::: Information given

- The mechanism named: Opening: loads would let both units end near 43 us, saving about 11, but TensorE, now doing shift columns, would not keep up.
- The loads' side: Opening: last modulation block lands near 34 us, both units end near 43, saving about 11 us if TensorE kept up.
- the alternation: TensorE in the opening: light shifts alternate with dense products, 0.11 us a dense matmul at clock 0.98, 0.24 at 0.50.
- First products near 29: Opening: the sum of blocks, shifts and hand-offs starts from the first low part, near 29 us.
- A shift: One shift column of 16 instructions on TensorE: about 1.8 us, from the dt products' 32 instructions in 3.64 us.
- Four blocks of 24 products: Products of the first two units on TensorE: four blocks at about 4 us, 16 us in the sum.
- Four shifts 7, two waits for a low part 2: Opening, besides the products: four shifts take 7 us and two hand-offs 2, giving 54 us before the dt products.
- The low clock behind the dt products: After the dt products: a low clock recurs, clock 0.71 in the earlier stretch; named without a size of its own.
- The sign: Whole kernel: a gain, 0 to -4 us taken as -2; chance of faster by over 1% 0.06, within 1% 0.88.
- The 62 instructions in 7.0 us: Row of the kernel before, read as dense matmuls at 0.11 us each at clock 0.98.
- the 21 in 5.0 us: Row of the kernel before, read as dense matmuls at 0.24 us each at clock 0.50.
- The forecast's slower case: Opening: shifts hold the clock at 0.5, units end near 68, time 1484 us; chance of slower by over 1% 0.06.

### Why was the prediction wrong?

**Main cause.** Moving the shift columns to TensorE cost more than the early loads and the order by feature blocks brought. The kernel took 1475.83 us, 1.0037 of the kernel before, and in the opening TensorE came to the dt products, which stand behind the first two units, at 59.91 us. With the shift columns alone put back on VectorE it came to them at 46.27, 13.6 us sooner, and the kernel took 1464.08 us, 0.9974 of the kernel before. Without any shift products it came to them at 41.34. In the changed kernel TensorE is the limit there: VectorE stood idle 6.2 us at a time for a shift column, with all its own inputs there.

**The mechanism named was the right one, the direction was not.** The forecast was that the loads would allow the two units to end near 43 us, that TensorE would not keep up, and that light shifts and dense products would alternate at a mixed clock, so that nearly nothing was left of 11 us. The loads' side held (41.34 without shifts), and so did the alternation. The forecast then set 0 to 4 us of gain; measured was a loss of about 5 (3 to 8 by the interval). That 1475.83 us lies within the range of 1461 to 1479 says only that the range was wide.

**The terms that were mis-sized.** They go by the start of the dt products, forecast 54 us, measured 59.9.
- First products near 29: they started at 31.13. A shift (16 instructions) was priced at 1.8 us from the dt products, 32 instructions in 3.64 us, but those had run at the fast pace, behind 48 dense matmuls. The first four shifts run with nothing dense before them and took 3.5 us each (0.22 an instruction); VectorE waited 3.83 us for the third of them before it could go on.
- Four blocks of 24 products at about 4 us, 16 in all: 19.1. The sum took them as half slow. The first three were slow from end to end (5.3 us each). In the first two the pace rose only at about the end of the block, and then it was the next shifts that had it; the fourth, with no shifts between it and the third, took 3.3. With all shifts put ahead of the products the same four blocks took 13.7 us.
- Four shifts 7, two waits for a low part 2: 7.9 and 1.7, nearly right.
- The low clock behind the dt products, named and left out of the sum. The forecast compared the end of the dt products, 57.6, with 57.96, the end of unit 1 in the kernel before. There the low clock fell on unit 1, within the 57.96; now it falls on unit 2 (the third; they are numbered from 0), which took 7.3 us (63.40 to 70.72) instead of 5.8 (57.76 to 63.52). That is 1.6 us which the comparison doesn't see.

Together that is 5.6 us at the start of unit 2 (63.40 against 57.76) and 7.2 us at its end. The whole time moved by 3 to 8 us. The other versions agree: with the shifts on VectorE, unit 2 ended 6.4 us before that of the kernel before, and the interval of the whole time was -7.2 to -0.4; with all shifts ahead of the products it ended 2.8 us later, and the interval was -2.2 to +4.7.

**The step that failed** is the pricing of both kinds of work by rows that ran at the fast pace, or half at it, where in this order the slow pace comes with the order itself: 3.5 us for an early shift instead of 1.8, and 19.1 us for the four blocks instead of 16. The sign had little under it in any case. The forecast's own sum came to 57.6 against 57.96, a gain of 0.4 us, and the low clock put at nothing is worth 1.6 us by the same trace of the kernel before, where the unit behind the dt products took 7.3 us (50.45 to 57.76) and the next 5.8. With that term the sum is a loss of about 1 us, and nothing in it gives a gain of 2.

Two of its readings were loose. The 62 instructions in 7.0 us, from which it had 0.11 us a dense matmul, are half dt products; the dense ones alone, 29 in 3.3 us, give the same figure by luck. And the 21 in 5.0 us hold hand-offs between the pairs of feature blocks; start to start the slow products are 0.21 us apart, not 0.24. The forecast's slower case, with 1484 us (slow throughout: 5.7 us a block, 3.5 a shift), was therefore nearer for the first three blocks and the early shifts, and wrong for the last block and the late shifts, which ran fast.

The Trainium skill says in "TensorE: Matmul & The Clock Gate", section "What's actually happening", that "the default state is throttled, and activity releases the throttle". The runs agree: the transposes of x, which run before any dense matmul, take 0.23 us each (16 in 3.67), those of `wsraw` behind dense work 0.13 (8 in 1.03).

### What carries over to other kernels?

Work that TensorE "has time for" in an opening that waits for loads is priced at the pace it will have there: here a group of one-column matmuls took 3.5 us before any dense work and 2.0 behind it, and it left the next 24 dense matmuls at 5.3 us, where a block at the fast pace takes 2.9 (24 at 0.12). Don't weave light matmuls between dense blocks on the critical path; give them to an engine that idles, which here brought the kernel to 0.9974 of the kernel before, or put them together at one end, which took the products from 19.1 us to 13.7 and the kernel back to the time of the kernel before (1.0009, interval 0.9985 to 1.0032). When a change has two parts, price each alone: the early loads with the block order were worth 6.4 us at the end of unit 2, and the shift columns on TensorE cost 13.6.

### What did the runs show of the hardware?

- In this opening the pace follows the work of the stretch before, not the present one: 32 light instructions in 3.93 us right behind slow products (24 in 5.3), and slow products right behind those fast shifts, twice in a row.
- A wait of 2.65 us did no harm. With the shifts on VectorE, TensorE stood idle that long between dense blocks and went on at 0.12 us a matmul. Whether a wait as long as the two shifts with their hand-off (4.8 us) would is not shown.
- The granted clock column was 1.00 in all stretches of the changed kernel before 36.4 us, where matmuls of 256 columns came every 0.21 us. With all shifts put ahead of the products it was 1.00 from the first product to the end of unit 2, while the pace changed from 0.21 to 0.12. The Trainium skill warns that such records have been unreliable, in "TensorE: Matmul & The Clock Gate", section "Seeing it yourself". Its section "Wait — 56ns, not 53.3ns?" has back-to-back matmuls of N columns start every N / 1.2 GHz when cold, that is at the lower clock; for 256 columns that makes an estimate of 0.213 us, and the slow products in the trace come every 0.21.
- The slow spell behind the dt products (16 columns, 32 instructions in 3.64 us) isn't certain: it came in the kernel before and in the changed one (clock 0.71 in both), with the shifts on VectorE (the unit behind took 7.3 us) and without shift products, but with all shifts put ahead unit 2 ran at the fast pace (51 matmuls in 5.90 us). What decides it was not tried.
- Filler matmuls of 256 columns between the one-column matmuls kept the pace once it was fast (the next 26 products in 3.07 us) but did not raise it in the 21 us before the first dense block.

::::::

[Exercise] Write out every line of the material exactly as it appears.

[Answer box]
- The mechanism named: Opening: loads would let both units end near 43 us, saving about 11, but TensorE, now doing shift columns, would not keep up.
- The loads' side: Opening: last modulation block lands near 34 us, both units end near 43, saving about 11 us if TensorE kept up.
- the alternation: TensorE in the opening: light shifts alternate with dense products, 0.11 us a dense matmul at clock 0.98, 0.24 at 0.50.
- First products near 29: Opening: the sum of blocks, shifts and hand-offs starts from the first low part, near 29 us.
- A shift: One shift column of 16 instructions on TensorE: about 1.8 us, from the dt products' 32 instructions in 3.64 us.
- Four blocks of 24 products: Products of the first two units on TensorE: four blocks at about 4 us, 16 us in the sum.
- Four shifts 7, two waits for a low part 2: Opening, besides the products: four shifts take 7 us and two hand-offs 2, giving 54 us before the dt products.
- The low clock behind the dt products: After the dt products: a low clock recurs, clock 0.71 in the earlier stretch; named without a size of its own.
- The sign: Whole kernel: a gain, 0 to -4 us taken as -2; chance of faster by over 1% 0.06, within 1% 0.88.
- The 62 instructions in 7.0 us: Row of the kernel before, read as dense matmuls at 0.11 us each at clock 0.98.
- the 21 in 5.0 us: Row of the kernel before, read as dense matmuls at 0.24 us each at clock 0.50.
- The forecast's slower case: Opening: shifts hold the clock at 0.5, units end near 68, time 1484 us; chance of slower by over 1% 0.06.

### Why was the prediction wrong?

**Main cause.** Moving the shift columns to TensorE cost more than the early loads and the order by feature blocks brought. The kernel took 1475.83 us, 1.0037 of the kernel before, and in the opening TensorE came to the dt products, which stand behind the first two units, at 59.91 us. With the shift columns alone put back on VectorE it came to them at 46.27, 13.6 us sooner, and the kernel took 1464.08 us, 0.9974 of the kernel before. Without any shift products it came to them at 41.34. In the changed kernel TensorE is the limit there: VectorE stood idle 6.2 us at a time for a shift column, with all its own inputs there.

**The mechanism named was the right one, the direction was not.** The forecast was that the loads would allow the two units to end near 43 us, that TensorE would not keep up, and that light shifts and dense products would alternate at a mixed clock, so that nearly nothing was left of 11 us. The loads' side held (41.34 without shifts), and so did the alternation. The forecast then set 0 to 4 us of gain; measured was a loss of about 5 (3 to 8 by the interval). That 1475.83 us lies within the range of 1461 to 1479 says only that the range was wide.

**The terms that were mis-sized.** They go by the start of the dt products, forecast 54 us, measured 59.9.
- First products near 29: they started at 31.13. A shift (16 instructions) was priced at 1.8 us from the dt products, 32 instructions in 3.64 us, but those had run at the fast pace, behind 48 dense matmuls. The first four shifts run with nothing dense before them and took 3.5 us each (0.22 an instruction); VectorE waited 3.83 us for the third of them before it could go on.
- Four blocks of 24 products at about 4 us, 16 in all: 19.1. The sum took them as half slow. The first three were slow from end to end (5.3 us each). In the first two the pace rose only at about the end of the block, and then it was the next shifts that had it; the fourth, with no shifts between it and the third, took 3.3. With all shifts put ahead of the products the same four blocks took 13.7 us.
- Four shifts 7, two waits for a low part 2: 7.9 and 1.7, nearly right.
- The low clock behind the dt products, named and left out of the sum. The forecast compared the end of the dt products, 57.6, with 57.96, the end of unit 1 in the kernel before. There the low clock fell on unit 1, within the 57.96; now it falls on unit 2 (the third; they are numbered from 0), which took 7.3 us (63.40 to 70.72) instead of 5.8 (57.76 to 63.52). That is 1.6 us which the comparison doesn't see.

Together that is 5.6 us at the start of unit 2 (63.40 against 57.76) and 7.2 us at its end. The whole time moved by 3 to 8 us. The other versions agree: with the shifts on VectorE, unit 2 ended 6.4 us before that of the kernel before, and the interval of the whole time was -7.2 to -0.4; with all shifts ahead of the products it ended 2.8 us later, and the interval was -2.2 to +4.7.

**The step that failed** is the pricing of both kinds of work by rows that ran at the fast pace, or half at it, where in this order the slow pace comes with the order itself: 3.5 us for an early shift instead of 1.8, and 19.1 us for the four blocks instead of 16. The sign had little under it in any case. The forecast's own sum came to 57.6 against 57.96, a gain of 0.4 us, and the low clock put at nothing is worth 1.6 us by the same trace of the kernel before, where the unit behind the dt products took 7.3 us (50.45 to 57.76) and the next 5.8. With that term the sum is a loss of about 1 us, and nothing in it gives a gain of 2.

Two of its readings were loose. The 62 instructions in 7.0 us, from which it had 0.11 us a dense matmul, are half dt products; the dense ones alone, 29 in 3.3 us, give the same figure by luck. And the 21 in 5.0 us hold hand-offs between the pairs of feature blocks; start to start the slow products are 0.21 us apart, not 0.24. The forecast's slower case, with 1484 us (slow throughout: 5.7 us a block, 3.5 a shift), was therefore nearer for the first three blocks and the early shifts, and wrong for the last block and the late shifts, which ran fast.

The Trainium skill says in "TensorE: Matmul & The Clock Gate", section "What's actually happening", that "the default state is throttled, and activity releases the throttle". The runs agree: the transposes of x, which run before any dense matmul, take 0.23 us each (16 in 3.67), those of `wsraw` behind dense work 0.13 (8 in 1.03).

### What carries over to other kernels?

Work that TensorE "has time for" in an opening that waits for loads is priced at the pace it will have there: here a group of one-column matmuls took 3.5 us before any dense work and 2.0 behind it, and it left the next 24 dense matmuls at 5.3 us, where a block at the fast pace takes 2.9 (24 at 0.12). Don't weave light matmuls between dense blocks on the critical path; give them to an engine that idles, which here brought the kernel to 0.9974 of the kernel before, or put them together at one end, which took the products from 19.1 us to 13.7 and the kernel back to the time of the kernel before (1.0009, interval 0.9985 to 1.0032). When a change has two parts, price each alone: the early loads with the block order were worth 6.4 us at the end of unit 2, and the shift columns on TensorE cost 13.6.

### What did the runs show of the hardware?

- In this opening the pace follows the work of the stretch before, not the present one: 32 light instructions in 3.93 us right behind slow products (24 in 5.3), and slow products right behind those fast shifts, twice in a row.
- A wait of 2.65 us did no harm. With the shifts on VectorE, TensorE stood idle that long between dense blocks and went on at 0.12 us a matmul. Whether a wait as long as the two shifts with their hand-off (4.8 us) would is not shown.
- The granted clock column was 1.00 in all stretches of the changed kernel before 36.4 us, where matmuls of 256 columns came every 0.21 us. With all shifts put ahead of the products it was 1.00 from the first product to the end of unit 2, while the pace changed from 0.21 to 0.12. The Trainium skill warns that such records have been unreliable, in "TensorE: Matmul & The Clock Gate", section "Seeing it yourself". Its section "Wait — 56ns, not 53.3ns?" has back-to-back matmuls of N columns start every N / 1.2 GHz when cold, that is at the lower clock; for 256 columns that makes an estimate of 0.213 us, and the slow products in the trace come every 0.21.
- The slow spell behind the dt products (16 columns, 32 instructions in 3.64 us) isn't certain: it came in the kernel before and in the changed one (clock 0.71 in both), with the shifts on VectorE (the unit behind took 7.3 us) and without shift products, but with all shifts put ahead unit 2 ran at the fast pace (51 matmuls in 5.90 us). What decides it was not tried.
- Filler matmuls of 256 columns between the one-column matmuls kept the pace once it was fast (the next 26 products in 3.07 us) but did not raise it in the 21 us before the first dense block.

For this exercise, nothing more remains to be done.